EXERCISE
Establish how many lines in the records below include the word "these"; respond with that number only.

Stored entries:
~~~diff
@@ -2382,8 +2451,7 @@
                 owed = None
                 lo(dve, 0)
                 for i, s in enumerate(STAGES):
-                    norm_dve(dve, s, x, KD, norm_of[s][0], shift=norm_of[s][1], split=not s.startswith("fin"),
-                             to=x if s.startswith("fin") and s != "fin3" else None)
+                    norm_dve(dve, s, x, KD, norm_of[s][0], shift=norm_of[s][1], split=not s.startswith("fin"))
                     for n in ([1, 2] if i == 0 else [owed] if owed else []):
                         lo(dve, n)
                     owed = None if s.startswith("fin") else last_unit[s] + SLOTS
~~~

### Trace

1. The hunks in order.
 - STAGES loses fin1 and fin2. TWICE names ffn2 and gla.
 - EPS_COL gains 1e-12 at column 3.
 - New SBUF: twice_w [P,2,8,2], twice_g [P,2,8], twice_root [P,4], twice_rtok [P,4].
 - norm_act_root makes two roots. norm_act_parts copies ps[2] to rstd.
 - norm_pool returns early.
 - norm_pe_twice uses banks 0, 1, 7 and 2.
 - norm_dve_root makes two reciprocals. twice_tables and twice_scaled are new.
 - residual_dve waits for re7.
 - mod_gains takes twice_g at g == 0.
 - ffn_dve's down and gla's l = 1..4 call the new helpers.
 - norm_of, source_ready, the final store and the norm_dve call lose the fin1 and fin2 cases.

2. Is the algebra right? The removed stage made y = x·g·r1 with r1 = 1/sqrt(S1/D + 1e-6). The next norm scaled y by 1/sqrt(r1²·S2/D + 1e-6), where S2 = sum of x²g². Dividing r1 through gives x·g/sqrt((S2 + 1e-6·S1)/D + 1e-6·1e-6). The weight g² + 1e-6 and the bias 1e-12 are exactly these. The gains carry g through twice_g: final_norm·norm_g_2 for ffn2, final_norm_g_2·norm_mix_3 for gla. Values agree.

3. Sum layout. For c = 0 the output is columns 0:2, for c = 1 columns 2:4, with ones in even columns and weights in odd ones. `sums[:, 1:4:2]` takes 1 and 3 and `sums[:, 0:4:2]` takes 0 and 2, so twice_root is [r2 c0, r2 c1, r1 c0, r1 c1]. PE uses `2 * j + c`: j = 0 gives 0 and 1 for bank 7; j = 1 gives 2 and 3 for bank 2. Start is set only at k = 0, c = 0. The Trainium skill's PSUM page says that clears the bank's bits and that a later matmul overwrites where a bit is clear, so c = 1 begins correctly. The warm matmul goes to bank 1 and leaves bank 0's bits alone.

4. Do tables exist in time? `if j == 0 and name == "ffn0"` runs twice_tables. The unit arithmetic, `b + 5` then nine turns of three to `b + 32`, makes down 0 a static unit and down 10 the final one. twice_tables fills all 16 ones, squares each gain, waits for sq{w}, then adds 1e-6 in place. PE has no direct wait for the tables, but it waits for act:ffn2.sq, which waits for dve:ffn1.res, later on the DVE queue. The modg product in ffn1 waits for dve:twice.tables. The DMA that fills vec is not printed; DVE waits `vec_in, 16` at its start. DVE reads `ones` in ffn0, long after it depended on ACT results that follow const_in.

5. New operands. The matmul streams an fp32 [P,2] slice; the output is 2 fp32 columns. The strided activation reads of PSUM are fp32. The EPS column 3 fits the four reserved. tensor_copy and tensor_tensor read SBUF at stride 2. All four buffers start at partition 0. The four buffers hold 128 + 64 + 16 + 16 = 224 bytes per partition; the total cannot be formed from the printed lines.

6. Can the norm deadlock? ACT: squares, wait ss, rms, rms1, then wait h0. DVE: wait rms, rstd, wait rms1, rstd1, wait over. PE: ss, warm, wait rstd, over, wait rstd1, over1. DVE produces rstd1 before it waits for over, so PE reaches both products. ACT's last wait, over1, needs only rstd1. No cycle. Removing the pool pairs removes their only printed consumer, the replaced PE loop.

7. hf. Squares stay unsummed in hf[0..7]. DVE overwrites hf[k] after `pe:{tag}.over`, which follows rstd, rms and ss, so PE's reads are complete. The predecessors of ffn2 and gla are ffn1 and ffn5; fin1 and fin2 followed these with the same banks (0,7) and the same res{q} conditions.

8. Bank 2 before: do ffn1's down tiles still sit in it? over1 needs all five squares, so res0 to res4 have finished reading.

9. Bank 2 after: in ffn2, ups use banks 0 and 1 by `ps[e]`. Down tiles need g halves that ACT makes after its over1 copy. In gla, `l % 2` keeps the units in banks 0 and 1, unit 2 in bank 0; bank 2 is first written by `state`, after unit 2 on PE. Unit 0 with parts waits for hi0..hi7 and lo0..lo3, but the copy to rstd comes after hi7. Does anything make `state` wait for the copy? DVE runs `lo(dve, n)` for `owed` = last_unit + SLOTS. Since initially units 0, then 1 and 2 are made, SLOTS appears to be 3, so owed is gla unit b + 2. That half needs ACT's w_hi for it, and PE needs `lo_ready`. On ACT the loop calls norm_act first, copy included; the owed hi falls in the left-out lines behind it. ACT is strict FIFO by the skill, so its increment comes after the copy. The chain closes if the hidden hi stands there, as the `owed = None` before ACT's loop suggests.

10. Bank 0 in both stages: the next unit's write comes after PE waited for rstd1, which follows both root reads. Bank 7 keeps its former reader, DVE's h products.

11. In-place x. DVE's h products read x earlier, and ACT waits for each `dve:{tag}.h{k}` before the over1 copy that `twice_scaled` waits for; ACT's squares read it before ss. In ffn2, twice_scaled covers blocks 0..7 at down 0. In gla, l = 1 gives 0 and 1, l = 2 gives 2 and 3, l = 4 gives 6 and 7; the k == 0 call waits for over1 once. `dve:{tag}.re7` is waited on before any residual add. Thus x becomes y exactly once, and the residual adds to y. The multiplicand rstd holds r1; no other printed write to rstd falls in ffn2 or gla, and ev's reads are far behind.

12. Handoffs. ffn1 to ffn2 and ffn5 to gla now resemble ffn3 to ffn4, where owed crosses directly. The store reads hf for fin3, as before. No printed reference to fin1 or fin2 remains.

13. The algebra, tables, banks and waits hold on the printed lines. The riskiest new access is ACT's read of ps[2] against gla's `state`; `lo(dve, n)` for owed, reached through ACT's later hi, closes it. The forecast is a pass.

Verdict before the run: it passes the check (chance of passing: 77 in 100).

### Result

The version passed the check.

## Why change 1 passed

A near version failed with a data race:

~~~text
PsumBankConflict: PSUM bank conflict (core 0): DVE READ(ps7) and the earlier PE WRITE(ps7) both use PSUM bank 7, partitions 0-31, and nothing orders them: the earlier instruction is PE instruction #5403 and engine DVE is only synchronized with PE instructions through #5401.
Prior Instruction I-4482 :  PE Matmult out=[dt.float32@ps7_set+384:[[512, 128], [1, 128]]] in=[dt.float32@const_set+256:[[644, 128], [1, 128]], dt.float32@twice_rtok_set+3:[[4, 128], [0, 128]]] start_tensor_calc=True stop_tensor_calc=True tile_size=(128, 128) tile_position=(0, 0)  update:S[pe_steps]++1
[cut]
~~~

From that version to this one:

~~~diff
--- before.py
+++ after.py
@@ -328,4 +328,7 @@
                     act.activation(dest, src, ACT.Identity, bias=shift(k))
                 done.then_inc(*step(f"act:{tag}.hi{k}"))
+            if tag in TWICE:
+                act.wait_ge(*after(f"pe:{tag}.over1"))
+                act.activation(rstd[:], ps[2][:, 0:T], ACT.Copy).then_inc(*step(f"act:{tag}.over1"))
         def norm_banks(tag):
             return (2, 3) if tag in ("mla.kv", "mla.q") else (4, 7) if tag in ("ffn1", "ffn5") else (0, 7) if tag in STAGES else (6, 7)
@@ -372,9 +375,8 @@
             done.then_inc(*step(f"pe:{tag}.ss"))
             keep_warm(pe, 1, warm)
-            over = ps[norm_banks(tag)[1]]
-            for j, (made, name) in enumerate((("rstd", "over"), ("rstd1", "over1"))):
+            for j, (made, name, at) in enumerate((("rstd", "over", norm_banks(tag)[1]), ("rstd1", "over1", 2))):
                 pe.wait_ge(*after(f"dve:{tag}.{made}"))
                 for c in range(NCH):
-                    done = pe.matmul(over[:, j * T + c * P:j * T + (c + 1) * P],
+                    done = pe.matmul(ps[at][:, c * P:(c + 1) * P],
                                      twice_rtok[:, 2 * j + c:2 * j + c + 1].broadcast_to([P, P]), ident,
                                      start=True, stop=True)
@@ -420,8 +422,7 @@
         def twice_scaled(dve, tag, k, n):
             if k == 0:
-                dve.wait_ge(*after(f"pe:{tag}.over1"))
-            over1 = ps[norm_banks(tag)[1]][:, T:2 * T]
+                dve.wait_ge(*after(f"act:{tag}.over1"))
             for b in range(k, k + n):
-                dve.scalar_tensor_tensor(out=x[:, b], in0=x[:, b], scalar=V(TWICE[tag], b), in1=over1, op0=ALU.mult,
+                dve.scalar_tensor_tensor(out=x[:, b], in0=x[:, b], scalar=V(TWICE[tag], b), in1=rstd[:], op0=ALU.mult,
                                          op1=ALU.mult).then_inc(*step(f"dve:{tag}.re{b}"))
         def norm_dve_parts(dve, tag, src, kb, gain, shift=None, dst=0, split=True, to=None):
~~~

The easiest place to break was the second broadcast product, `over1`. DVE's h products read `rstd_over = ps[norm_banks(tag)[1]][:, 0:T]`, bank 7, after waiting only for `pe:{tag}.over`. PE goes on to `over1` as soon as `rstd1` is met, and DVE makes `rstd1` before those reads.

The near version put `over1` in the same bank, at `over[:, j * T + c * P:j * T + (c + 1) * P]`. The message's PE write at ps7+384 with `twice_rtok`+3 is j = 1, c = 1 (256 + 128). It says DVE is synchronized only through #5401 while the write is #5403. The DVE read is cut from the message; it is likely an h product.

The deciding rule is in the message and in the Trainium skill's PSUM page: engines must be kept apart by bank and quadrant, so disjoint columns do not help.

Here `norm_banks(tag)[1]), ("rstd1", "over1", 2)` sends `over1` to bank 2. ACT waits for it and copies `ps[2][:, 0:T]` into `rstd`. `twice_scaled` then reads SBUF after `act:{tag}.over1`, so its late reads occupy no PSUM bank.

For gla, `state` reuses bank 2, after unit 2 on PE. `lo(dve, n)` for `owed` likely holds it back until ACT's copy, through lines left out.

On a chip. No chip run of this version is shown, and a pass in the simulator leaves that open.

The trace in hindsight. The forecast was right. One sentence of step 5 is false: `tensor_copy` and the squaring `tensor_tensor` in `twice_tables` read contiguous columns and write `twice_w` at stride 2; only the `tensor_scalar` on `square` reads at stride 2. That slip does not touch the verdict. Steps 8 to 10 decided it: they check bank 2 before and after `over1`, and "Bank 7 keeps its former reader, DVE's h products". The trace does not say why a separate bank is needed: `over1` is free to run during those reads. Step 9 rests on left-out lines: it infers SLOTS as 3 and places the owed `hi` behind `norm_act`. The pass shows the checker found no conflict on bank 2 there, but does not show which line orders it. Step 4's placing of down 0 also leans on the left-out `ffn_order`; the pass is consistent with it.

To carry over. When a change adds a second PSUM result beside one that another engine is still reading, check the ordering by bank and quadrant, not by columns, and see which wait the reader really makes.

RESPONSE TO THIS EXERCISE
2